(PROBLEM TO SOLVE): Of all the lines in the records below, copy only those that contain the string "removed".

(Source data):
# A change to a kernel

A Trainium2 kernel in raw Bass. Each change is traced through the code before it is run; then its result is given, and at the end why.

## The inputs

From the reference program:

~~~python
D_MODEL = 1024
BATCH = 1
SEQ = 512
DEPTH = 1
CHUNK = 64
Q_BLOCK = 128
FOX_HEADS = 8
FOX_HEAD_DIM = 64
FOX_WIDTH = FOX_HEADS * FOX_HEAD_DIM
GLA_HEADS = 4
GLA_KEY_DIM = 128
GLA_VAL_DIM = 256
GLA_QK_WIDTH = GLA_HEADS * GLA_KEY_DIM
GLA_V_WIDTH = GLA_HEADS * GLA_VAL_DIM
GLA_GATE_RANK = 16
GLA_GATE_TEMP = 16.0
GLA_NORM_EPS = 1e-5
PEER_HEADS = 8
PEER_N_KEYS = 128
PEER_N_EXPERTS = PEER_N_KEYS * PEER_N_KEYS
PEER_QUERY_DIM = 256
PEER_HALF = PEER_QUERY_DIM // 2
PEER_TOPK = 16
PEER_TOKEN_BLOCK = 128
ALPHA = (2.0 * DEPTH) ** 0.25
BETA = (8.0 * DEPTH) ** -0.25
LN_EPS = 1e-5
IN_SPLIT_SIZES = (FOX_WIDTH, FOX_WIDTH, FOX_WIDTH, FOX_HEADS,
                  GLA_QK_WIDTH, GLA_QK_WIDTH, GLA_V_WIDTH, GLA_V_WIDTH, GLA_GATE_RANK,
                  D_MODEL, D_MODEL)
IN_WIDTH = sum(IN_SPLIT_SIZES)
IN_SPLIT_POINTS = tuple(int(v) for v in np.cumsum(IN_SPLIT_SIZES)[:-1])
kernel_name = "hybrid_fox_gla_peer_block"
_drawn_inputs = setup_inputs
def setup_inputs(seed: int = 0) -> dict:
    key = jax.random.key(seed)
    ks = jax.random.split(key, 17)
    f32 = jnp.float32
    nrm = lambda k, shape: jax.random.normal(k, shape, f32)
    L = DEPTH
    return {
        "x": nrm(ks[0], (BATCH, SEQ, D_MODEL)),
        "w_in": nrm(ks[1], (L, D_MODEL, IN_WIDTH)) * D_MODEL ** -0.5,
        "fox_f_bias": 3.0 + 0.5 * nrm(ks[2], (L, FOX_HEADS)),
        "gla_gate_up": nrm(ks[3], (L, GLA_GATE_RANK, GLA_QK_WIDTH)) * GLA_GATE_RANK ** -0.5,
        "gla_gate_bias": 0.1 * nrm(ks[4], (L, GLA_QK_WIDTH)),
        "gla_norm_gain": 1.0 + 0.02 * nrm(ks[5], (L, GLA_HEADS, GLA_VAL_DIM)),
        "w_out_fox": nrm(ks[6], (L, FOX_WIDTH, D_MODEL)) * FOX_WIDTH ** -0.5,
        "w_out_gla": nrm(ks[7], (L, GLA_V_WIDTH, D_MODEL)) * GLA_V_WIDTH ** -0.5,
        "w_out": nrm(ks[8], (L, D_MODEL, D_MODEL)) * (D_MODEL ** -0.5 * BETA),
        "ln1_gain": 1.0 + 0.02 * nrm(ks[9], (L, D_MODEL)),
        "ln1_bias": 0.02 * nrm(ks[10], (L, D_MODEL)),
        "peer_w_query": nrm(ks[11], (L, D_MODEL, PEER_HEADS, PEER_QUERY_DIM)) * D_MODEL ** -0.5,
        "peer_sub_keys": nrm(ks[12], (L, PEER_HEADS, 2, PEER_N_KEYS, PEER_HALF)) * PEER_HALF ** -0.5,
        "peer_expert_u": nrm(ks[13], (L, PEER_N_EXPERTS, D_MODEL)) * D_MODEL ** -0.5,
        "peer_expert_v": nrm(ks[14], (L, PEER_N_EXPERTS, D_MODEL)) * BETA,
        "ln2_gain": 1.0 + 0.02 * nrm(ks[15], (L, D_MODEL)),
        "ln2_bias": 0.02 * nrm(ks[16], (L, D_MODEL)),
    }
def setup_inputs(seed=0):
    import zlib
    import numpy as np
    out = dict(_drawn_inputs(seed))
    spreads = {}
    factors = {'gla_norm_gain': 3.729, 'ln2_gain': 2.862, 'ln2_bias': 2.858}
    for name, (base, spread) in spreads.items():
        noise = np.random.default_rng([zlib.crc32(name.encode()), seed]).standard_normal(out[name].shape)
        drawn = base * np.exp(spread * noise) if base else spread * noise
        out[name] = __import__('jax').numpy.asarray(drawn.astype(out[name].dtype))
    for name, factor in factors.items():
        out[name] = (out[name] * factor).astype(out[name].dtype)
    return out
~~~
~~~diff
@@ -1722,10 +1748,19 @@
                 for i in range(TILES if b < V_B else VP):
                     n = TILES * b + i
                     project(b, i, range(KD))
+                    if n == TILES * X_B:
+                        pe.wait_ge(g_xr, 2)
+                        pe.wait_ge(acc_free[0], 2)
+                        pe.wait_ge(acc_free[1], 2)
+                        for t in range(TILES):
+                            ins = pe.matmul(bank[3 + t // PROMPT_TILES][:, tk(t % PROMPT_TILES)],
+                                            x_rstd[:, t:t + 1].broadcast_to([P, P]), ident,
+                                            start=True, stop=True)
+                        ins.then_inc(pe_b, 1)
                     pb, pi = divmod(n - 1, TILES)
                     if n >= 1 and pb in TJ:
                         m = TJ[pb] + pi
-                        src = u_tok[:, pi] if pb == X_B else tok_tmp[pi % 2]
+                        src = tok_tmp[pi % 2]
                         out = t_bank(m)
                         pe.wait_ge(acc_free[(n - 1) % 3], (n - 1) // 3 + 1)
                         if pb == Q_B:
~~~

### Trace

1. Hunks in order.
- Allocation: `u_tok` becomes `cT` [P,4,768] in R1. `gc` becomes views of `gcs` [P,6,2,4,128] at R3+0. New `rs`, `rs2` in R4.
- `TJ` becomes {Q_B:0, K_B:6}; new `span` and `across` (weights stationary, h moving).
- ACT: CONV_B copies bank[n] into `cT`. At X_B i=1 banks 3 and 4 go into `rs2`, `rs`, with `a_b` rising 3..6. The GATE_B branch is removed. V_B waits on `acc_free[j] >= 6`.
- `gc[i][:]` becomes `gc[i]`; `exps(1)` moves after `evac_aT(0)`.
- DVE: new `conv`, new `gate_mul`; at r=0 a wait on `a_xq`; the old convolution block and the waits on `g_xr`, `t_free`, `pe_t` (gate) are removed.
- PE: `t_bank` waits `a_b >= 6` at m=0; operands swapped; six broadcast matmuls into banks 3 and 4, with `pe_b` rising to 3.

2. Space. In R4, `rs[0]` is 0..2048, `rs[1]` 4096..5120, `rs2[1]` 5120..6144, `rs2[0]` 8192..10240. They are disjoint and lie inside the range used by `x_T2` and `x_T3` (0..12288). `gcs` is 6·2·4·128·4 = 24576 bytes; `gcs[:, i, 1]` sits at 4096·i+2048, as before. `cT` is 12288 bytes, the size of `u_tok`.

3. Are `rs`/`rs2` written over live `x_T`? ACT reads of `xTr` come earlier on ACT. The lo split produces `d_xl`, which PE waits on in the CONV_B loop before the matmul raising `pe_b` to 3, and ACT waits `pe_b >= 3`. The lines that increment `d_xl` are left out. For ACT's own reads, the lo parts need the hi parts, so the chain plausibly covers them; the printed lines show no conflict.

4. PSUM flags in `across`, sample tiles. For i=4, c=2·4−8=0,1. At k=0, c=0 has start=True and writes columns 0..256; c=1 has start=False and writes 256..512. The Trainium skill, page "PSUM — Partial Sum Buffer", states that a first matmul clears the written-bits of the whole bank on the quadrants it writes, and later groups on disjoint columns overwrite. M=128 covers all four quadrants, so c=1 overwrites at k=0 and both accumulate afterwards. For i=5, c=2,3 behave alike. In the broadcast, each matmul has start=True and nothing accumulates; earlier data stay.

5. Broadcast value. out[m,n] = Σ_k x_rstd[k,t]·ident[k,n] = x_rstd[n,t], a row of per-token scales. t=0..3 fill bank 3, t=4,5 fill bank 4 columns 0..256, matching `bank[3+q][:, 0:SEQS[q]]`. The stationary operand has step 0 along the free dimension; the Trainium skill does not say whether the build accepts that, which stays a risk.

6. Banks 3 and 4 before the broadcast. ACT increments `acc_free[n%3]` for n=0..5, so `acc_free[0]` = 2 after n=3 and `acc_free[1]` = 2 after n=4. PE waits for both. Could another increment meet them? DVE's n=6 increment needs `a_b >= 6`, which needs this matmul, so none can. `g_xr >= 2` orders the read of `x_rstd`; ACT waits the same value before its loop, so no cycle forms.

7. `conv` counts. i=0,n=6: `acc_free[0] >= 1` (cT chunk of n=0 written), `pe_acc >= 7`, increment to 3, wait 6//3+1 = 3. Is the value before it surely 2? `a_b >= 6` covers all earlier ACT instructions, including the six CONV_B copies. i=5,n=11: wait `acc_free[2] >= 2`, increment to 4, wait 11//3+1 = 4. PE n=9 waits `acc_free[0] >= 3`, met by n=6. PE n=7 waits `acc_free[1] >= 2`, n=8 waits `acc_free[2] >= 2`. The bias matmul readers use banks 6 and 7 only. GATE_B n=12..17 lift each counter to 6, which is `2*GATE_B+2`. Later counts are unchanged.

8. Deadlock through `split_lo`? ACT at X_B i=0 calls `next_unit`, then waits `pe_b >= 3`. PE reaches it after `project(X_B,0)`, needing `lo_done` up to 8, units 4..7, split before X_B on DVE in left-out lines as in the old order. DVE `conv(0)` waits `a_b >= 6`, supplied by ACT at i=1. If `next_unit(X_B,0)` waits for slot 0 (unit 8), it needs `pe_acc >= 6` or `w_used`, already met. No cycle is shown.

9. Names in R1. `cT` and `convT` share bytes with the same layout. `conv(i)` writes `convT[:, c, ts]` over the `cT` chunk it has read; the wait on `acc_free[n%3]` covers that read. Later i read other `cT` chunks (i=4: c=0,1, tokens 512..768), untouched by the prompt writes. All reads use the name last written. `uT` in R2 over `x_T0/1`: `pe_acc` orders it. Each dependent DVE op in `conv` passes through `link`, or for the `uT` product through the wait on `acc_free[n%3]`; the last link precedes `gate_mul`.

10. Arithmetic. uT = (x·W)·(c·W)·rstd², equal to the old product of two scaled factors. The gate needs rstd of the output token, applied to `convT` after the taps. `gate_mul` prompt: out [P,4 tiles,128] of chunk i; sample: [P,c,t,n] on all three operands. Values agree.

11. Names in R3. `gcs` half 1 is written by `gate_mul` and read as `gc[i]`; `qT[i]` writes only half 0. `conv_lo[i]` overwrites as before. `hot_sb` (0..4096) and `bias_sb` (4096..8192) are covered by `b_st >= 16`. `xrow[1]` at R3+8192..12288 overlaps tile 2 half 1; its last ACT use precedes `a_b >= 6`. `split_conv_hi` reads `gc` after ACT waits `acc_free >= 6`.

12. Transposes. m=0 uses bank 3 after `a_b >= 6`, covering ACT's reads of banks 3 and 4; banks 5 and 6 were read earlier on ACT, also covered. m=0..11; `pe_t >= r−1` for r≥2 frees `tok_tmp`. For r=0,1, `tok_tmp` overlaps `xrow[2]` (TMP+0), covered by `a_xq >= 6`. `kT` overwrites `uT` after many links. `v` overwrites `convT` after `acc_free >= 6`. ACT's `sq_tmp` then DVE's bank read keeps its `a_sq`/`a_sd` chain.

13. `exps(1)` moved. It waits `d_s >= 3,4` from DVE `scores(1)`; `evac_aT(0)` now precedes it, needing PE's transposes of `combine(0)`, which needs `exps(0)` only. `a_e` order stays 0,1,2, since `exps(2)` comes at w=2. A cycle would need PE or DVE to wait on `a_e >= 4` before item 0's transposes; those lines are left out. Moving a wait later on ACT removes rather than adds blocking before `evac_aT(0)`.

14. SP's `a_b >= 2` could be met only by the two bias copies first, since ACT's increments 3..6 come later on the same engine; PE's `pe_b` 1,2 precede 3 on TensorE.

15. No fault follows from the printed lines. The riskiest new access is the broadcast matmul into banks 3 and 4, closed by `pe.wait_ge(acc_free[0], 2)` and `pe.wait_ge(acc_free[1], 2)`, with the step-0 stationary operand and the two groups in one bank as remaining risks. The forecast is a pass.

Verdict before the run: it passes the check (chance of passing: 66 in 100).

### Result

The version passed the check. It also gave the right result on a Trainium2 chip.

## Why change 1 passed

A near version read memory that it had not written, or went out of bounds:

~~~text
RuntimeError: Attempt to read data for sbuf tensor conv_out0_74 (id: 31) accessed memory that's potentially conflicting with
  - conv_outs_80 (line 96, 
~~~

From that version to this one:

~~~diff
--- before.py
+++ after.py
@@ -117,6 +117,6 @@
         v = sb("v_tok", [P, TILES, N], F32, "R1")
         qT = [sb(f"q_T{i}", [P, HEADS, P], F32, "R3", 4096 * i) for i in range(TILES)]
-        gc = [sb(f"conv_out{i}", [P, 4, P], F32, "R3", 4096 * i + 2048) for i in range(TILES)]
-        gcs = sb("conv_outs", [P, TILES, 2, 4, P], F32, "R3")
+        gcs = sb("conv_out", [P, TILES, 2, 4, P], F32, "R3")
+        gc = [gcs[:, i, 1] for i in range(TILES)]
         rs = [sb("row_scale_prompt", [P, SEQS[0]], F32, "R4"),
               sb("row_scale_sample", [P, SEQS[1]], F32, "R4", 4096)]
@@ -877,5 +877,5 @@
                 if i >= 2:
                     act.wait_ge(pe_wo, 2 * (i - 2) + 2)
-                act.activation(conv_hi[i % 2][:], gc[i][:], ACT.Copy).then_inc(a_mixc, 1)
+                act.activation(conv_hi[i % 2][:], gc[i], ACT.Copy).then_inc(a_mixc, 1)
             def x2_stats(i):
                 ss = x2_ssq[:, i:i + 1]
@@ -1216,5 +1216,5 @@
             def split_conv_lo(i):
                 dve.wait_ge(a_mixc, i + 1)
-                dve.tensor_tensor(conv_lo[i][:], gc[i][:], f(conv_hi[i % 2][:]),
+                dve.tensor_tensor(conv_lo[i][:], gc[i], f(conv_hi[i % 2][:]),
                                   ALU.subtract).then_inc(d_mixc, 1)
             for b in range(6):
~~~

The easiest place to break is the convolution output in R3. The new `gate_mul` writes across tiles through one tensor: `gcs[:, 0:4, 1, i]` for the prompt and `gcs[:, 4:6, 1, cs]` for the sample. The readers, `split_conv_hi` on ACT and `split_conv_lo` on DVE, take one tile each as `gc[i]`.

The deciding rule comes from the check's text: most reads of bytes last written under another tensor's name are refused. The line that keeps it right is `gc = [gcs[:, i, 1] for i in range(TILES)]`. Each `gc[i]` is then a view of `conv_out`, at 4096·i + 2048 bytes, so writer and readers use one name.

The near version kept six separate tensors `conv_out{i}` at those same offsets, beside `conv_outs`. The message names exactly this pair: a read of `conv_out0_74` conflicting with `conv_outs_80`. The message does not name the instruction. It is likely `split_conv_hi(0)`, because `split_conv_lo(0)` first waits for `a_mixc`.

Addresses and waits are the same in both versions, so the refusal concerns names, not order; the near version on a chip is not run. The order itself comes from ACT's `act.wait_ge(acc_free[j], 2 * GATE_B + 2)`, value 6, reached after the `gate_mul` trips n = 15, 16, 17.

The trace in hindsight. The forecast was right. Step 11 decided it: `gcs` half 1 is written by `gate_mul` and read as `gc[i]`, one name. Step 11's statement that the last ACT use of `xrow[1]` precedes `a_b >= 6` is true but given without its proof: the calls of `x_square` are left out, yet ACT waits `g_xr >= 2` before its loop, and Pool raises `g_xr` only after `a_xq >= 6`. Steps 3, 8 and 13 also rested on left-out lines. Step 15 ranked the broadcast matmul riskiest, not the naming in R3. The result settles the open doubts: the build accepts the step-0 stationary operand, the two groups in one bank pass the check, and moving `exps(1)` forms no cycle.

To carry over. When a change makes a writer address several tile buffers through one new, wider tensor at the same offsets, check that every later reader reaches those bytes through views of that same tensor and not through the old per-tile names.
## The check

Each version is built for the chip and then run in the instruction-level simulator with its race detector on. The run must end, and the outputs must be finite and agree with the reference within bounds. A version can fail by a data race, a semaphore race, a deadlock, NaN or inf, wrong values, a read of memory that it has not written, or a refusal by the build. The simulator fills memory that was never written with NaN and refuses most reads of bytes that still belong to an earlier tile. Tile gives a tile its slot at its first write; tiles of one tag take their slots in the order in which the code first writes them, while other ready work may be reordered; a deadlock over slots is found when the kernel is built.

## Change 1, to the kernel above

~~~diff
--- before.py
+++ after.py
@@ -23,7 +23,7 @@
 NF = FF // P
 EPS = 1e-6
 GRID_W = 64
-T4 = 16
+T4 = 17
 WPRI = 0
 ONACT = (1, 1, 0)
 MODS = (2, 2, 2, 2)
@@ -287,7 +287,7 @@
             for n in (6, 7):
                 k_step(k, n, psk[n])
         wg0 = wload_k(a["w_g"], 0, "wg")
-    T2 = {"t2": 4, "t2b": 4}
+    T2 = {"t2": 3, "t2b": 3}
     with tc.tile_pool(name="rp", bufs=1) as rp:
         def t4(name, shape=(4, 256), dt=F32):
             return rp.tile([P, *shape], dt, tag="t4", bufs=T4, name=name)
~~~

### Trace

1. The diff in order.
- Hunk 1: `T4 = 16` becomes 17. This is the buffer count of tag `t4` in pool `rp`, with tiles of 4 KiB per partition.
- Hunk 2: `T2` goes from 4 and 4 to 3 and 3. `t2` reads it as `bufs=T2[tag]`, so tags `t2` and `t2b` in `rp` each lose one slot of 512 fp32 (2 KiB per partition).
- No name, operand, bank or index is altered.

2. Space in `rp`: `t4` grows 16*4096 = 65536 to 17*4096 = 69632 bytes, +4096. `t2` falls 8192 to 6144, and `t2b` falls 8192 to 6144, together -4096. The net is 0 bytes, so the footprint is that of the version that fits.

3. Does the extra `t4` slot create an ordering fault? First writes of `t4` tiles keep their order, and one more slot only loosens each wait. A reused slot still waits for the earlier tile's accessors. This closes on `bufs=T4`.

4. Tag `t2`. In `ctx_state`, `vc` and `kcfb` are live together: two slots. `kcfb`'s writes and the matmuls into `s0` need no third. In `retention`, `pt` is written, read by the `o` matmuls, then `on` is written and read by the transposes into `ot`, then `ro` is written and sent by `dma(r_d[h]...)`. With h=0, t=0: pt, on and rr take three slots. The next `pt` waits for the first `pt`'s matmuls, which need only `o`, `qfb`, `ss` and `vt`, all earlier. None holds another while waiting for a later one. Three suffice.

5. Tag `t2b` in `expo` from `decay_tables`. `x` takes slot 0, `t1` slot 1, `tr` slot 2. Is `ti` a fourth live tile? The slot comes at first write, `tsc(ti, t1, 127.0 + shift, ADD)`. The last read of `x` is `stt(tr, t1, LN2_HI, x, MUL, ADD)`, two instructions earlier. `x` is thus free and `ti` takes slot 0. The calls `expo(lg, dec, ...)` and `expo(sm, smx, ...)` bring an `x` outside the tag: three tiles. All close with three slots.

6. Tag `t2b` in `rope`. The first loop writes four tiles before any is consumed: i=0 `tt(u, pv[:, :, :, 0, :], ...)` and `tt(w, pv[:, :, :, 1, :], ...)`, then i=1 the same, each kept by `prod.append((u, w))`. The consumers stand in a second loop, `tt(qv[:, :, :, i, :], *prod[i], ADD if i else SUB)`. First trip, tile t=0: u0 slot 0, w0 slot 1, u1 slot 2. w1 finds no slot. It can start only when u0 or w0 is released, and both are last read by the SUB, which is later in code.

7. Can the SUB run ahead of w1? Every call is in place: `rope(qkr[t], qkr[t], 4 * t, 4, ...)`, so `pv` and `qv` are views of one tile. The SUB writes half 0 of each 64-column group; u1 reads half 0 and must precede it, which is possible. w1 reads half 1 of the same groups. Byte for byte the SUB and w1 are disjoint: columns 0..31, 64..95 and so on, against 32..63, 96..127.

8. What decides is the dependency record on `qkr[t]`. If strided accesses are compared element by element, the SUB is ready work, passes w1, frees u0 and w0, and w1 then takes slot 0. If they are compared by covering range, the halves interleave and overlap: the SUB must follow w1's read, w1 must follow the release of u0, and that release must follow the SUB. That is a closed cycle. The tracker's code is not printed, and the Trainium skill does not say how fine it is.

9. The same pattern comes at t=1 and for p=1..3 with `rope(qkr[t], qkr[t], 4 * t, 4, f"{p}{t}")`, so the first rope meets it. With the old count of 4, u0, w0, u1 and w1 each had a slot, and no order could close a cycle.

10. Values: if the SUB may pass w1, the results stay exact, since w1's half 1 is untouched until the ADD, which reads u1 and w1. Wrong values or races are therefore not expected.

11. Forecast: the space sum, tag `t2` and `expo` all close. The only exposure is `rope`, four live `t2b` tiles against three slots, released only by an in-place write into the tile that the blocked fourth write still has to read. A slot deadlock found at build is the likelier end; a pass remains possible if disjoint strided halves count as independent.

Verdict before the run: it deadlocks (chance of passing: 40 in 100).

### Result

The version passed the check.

(RESPONSE TO THIS EXERCISE):
- ACT: CONV_B copies bank[n] into `cT`. At X_B i=1 banks 3 and 4 go into `rs2`, `rs`, with `a_b` rising 3..6. The GATE_B branch is removed. V_B waits on `acc_free[j] >= 6`.
- DVE: new `conv`, new `gate_mul`; at r=0 a wait on `a_xq`; the old convolution block and the waits on `g_xr`, `t_free`, `pe_t` (gate) are removed.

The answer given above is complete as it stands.